Records from a data source
####
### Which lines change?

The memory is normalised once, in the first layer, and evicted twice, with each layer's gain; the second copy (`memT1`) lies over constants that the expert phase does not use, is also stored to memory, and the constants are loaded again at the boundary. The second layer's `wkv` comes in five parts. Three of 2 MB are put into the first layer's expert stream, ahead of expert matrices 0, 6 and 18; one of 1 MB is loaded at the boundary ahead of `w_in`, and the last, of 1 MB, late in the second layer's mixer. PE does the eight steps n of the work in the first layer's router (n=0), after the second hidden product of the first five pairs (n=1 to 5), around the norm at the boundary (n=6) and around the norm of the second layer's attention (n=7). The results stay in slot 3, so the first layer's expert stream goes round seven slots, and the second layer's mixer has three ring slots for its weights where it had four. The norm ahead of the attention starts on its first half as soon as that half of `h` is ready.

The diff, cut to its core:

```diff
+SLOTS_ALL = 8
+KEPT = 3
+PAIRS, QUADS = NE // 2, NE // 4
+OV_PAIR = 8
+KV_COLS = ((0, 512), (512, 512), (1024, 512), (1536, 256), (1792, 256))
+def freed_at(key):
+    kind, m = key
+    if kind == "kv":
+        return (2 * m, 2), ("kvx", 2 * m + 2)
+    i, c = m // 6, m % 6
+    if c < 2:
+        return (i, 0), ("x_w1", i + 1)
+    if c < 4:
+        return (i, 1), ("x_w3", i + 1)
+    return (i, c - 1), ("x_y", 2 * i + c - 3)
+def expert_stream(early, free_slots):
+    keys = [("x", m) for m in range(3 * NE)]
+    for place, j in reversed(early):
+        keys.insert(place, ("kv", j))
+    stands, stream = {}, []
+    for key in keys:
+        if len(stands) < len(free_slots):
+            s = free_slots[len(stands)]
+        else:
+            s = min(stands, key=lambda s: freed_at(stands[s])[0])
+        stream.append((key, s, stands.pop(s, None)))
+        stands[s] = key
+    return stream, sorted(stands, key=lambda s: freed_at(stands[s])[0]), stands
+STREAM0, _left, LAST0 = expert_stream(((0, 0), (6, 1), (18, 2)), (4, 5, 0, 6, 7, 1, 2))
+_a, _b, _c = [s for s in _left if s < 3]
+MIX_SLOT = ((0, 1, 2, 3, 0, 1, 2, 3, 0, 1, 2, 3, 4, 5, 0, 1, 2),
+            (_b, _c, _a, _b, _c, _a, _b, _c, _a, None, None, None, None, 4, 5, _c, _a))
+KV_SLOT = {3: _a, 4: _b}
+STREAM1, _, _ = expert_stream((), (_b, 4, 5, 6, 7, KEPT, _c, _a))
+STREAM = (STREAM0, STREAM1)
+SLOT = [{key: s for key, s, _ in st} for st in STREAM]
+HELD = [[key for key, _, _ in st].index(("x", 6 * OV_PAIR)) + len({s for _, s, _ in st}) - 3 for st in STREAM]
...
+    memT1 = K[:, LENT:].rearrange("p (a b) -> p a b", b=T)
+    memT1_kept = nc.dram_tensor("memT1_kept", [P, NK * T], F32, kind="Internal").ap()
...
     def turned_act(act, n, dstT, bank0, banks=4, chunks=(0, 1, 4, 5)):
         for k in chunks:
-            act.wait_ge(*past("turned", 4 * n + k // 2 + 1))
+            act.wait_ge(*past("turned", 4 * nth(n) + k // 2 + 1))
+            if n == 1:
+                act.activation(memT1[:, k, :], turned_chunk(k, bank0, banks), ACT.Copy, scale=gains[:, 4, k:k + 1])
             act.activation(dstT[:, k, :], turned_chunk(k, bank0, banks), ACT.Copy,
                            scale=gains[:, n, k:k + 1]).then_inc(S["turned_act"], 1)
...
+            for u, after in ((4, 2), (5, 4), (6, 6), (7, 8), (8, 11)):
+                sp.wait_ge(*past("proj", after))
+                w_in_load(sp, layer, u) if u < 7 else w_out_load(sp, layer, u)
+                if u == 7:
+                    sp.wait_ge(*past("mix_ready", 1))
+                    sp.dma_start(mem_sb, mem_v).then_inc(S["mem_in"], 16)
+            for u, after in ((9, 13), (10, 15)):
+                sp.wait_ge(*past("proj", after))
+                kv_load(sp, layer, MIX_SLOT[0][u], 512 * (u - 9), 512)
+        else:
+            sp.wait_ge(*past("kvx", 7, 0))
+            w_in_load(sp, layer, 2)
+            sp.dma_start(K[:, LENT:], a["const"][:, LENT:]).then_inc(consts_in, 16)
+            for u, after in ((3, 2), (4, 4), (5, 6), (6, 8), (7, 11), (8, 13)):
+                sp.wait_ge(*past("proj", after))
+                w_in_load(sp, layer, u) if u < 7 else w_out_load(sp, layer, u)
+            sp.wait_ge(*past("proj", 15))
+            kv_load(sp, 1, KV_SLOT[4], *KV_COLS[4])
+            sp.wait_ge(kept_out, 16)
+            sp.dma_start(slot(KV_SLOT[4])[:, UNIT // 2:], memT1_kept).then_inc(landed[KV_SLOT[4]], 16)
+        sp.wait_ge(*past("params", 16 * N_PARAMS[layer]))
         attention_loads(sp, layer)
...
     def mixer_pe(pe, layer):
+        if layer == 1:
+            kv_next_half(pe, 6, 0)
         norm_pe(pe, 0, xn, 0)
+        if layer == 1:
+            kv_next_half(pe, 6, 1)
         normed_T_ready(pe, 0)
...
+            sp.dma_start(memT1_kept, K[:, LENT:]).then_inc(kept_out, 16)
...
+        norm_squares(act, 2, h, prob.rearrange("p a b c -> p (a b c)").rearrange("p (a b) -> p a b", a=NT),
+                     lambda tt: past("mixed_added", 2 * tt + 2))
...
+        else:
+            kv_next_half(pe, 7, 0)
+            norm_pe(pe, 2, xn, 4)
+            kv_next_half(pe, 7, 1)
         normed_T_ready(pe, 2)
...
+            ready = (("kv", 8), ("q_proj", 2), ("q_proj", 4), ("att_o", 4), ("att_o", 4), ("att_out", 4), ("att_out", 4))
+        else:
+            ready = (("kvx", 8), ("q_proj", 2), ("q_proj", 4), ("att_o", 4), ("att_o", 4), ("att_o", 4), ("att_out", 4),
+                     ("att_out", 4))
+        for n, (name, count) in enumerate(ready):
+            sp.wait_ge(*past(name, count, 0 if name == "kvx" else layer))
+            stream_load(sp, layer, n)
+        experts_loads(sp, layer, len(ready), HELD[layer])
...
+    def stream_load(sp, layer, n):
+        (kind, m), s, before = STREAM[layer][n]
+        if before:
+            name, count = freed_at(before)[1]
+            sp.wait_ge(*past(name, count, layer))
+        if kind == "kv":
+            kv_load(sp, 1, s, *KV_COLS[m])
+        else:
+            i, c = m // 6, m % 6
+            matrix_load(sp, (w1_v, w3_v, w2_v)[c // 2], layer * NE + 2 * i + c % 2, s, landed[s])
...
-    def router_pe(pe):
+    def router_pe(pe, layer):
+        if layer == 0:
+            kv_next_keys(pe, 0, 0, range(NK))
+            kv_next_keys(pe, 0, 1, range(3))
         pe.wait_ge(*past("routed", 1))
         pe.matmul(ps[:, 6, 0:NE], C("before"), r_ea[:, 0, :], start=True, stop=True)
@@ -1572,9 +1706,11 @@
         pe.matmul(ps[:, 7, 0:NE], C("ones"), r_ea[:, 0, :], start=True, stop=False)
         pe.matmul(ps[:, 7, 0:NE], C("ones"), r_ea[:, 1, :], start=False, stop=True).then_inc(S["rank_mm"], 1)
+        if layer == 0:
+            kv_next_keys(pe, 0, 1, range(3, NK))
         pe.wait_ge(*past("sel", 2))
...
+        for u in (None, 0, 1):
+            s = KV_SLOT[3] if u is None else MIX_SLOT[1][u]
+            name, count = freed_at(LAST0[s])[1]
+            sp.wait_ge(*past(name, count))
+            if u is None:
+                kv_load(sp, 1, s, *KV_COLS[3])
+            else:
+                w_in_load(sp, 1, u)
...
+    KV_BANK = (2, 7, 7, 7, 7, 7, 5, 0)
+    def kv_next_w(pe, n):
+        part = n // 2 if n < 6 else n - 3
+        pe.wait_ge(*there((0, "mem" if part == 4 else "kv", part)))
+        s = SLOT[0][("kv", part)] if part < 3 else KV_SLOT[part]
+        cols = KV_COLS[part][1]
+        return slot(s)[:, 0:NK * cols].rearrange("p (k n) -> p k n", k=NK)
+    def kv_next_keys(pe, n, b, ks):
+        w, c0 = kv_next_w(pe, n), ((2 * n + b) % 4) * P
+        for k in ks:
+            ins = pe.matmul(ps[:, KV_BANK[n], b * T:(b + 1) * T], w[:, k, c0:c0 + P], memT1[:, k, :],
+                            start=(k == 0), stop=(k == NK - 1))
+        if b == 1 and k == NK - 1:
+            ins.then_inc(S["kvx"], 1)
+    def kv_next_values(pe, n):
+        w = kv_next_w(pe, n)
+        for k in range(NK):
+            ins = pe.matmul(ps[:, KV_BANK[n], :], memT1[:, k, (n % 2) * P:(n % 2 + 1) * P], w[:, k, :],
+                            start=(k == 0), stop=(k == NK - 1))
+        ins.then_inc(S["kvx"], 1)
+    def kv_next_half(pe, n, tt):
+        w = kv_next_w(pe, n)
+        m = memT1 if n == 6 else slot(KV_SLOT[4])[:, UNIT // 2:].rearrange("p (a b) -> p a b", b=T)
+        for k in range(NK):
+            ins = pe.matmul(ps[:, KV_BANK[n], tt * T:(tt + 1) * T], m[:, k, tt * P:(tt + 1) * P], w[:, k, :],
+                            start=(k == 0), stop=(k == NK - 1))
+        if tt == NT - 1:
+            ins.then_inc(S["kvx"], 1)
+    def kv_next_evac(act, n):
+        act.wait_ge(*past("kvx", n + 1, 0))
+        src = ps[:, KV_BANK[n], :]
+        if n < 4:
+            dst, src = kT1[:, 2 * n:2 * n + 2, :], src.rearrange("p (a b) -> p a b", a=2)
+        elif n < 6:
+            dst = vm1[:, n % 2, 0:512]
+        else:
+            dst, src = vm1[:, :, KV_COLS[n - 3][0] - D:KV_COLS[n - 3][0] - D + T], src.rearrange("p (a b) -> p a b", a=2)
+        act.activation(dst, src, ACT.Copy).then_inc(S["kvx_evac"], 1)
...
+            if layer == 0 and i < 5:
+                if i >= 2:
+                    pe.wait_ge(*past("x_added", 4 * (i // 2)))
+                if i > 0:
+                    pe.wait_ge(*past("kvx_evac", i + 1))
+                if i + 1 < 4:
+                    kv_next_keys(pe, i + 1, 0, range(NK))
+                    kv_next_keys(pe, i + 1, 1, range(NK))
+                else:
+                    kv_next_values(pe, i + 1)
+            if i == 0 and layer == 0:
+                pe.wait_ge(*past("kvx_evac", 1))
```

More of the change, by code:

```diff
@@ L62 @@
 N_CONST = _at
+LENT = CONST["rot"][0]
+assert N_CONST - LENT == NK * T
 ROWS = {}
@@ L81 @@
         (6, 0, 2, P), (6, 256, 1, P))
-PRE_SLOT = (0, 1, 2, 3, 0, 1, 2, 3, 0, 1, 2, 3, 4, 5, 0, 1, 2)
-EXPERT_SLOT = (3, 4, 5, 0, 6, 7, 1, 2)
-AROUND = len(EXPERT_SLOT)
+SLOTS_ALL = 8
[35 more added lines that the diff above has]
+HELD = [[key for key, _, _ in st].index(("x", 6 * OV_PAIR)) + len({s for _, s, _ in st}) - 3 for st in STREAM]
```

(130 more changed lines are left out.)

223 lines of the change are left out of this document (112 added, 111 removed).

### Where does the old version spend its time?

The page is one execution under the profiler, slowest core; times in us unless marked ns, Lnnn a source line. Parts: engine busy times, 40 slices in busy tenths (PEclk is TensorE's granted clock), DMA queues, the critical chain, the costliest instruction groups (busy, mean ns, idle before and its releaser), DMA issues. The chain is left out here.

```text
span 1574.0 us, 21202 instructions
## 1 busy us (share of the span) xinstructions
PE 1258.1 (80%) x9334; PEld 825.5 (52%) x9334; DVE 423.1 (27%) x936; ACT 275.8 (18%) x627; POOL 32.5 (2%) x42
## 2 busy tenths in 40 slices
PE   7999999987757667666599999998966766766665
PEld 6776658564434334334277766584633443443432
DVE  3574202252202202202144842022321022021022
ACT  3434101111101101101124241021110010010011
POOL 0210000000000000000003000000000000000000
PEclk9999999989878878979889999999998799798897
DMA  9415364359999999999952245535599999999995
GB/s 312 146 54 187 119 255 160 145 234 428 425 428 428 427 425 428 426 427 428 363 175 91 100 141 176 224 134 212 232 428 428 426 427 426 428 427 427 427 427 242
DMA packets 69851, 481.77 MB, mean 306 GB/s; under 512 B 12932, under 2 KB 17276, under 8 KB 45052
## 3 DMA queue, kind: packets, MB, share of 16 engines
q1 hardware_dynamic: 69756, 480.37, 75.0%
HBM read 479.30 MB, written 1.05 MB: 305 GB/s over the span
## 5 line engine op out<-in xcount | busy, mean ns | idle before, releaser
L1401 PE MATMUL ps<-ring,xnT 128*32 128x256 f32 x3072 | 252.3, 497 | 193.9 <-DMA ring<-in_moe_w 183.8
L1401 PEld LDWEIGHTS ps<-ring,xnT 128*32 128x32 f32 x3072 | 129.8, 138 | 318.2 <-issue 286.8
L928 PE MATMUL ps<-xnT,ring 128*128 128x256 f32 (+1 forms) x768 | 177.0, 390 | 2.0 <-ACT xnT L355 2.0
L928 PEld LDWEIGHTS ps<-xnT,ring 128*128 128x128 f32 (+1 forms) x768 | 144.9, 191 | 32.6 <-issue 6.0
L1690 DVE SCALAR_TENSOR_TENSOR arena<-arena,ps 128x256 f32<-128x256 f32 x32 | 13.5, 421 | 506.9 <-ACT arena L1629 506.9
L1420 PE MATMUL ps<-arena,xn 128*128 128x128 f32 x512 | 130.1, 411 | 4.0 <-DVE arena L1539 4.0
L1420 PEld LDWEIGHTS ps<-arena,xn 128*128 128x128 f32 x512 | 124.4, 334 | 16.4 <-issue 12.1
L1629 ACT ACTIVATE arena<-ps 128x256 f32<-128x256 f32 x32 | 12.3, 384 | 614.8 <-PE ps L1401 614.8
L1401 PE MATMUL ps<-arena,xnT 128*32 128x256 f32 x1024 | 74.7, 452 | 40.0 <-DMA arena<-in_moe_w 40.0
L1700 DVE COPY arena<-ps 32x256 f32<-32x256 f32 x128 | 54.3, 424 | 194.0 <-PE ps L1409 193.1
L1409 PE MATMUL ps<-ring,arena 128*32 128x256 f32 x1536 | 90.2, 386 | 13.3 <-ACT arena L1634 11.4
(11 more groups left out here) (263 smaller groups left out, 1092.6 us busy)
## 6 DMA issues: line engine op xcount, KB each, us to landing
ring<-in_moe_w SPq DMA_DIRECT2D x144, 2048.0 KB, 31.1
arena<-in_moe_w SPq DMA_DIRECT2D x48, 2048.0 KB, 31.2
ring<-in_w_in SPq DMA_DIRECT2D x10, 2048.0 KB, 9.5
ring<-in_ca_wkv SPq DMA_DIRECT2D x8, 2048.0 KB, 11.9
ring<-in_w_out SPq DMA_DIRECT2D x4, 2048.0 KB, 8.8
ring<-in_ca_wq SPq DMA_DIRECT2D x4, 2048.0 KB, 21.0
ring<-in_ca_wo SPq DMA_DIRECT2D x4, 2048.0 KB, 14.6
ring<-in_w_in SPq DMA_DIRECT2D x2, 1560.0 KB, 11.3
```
####
▶ Prompt
Filter the entries down to the lines with the word "LDWEIGHTS" in them.

▶ Exercise output
L1401 PEld LDWEIGHTS ps<-ring,xnT 128*32 128x32 f32 x3072 | 129.8, 138 | 318.2 <-issue 286.8
L928 PEld LDWEIGHTS ps<-xnT,ring 128*128 128x128 f32 (+1 forms) x768 | 144.9, 191 | 32.6 <-issue 6.0
L1420 PEld LDWEIGHTS ps<-arena,xn 128*128 128x128 f32 x512 | 124.4, 334 | 16.4 <-issue 12.1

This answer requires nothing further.